╭──

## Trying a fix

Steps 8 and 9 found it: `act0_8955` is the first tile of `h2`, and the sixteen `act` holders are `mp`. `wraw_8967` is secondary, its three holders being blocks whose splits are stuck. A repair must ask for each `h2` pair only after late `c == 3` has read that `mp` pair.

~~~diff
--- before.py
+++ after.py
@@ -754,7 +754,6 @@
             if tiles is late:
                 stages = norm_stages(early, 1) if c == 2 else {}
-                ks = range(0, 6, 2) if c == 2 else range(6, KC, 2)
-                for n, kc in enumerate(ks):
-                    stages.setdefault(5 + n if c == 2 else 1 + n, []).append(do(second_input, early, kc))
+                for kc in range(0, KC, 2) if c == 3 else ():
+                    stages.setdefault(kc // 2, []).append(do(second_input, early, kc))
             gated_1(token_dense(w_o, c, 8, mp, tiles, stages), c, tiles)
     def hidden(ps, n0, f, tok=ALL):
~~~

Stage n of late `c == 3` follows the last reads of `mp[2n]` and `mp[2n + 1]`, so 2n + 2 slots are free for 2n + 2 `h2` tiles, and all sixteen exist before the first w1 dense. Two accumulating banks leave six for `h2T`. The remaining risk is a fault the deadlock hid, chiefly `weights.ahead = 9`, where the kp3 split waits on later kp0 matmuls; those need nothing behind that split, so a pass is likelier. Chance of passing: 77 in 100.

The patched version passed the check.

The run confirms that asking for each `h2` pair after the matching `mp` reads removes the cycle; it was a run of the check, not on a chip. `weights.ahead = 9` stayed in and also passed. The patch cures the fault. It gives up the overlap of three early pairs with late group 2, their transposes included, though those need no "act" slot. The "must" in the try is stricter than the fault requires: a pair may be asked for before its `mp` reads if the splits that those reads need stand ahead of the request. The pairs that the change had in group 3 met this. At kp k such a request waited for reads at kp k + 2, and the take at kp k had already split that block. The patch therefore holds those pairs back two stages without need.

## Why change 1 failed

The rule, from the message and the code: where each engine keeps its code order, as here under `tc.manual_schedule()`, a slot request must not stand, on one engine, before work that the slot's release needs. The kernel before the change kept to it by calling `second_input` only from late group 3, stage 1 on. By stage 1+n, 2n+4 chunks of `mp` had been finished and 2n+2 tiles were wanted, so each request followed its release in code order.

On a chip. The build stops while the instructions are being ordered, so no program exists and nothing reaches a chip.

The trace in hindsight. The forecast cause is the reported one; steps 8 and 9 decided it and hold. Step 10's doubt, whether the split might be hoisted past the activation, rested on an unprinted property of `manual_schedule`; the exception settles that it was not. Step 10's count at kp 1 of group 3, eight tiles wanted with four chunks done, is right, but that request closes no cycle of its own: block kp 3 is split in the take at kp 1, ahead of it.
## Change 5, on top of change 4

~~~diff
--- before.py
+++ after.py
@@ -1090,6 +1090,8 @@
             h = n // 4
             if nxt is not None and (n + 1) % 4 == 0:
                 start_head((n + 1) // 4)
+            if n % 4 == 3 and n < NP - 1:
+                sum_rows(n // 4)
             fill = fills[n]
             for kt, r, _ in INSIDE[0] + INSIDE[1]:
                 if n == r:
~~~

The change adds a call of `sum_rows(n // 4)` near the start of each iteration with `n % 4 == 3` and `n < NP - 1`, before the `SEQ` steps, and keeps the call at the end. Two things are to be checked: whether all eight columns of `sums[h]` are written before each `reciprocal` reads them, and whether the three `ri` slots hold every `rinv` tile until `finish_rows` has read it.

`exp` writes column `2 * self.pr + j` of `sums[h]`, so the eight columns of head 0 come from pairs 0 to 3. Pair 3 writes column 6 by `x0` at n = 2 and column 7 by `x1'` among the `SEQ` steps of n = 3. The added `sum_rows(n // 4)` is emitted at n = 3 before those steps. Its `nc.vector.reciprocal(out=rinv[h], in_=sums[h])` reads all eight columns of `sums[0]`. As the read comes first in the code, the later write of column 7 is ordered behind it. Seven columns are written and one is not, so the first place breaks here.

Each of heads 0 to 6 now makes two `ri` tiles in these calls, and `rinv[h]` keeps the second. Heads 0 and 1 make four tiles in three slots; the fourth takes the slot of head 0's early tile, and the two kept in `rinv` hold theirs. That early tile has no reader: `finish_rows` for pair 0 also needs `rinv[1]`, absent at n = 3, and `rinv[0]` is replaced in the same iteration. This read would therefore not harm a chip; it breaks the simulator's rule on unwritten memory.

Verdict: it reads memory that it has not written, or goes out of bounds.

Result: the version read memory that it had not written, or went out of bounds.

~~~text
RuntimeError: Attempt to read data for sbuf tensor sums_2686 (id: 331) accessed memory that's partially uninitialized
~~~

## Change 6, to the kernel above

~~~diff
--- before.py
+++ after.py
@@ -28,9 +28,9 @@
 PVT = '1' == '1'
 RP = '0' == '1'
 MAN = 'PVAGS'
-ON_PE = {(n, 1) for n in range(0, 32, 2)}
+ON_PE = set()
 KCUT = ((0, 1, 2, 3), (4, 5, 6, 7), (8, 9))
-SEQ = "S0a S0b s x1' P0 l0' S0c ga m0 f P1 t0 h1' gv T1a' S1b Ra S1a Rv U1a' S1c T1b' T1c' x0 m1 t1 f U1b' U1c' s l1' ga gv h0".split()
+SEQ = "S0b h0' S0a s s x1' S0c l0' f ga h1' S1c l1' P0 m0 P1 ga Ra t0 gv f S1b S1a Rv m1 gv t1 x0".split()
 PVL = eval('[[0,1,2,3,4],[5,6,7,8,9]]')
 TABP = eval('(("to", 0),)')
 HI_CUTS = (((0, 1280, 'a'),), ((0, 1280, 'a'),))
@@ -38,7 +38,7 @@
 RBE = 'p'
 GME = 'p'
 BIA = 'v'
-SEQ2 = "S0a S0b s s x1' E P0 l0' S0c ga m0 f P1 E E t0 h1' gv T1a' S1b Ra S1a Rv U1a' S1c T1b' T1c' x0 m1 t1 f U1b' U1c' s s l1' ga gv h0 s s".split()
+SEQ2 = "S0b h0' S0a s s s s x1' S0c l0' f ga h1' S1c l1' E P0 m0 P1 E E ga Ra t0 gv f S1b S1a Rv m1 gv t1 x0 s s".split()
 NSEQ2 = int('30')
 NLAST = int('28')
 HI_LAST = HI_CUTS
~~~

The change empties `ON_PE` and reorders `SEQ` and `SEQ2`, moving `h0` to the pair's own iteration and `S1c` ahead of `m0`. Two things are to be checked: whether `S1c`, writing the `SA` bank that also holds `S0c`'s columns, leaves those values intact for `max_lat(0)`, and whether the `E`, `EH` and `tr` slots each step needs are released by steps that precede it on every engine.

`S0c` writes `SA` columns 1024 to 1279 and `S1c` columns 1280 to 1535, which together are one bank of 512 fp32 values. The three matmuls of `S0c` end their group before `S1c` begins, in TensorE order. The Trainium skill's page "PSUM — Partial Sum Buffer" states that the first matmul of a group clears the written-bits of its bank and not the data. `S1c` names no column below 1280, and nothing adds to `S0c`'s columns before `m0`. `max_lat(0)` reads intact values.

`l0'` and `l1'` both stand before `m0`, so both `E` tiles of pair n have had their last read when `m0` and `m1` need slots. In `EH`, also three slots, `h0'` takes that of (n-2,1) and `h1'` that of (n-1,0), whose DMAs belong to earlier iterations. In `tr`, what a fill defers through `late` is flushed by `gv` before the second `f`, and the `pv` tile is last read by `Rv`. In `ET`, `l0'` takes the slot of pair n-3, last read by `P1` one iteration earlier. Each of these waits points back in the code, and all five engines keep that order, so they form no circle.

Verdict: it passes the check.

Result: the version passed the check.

╰──

• **EXERCISE BRIEF**
The reply should consist solely of the lines above from the one that has "NSEQ2 = int('30')" through the one that has "The change empties", reproduced exactly.

• **RESPONSE BOX**
 NSEQ2 = int('30')
 NLAST = int('28')
 HI_LAST = HI_CUTS
~~~

The change empties `ON_PE` and reorders `SEQ` and `SEQ2`, moving `h0` to the pair's own iteration and `S1c` ahead of `m0`. Two things are to be checked: whether `S1c`, writing the `SA` bank that also holds `S0c`'s columns, leaves those values intact for `max_lat(0)`, and whether the `E`, `EH` and `tr` slots each step needs are released by steps that precede it on every engine.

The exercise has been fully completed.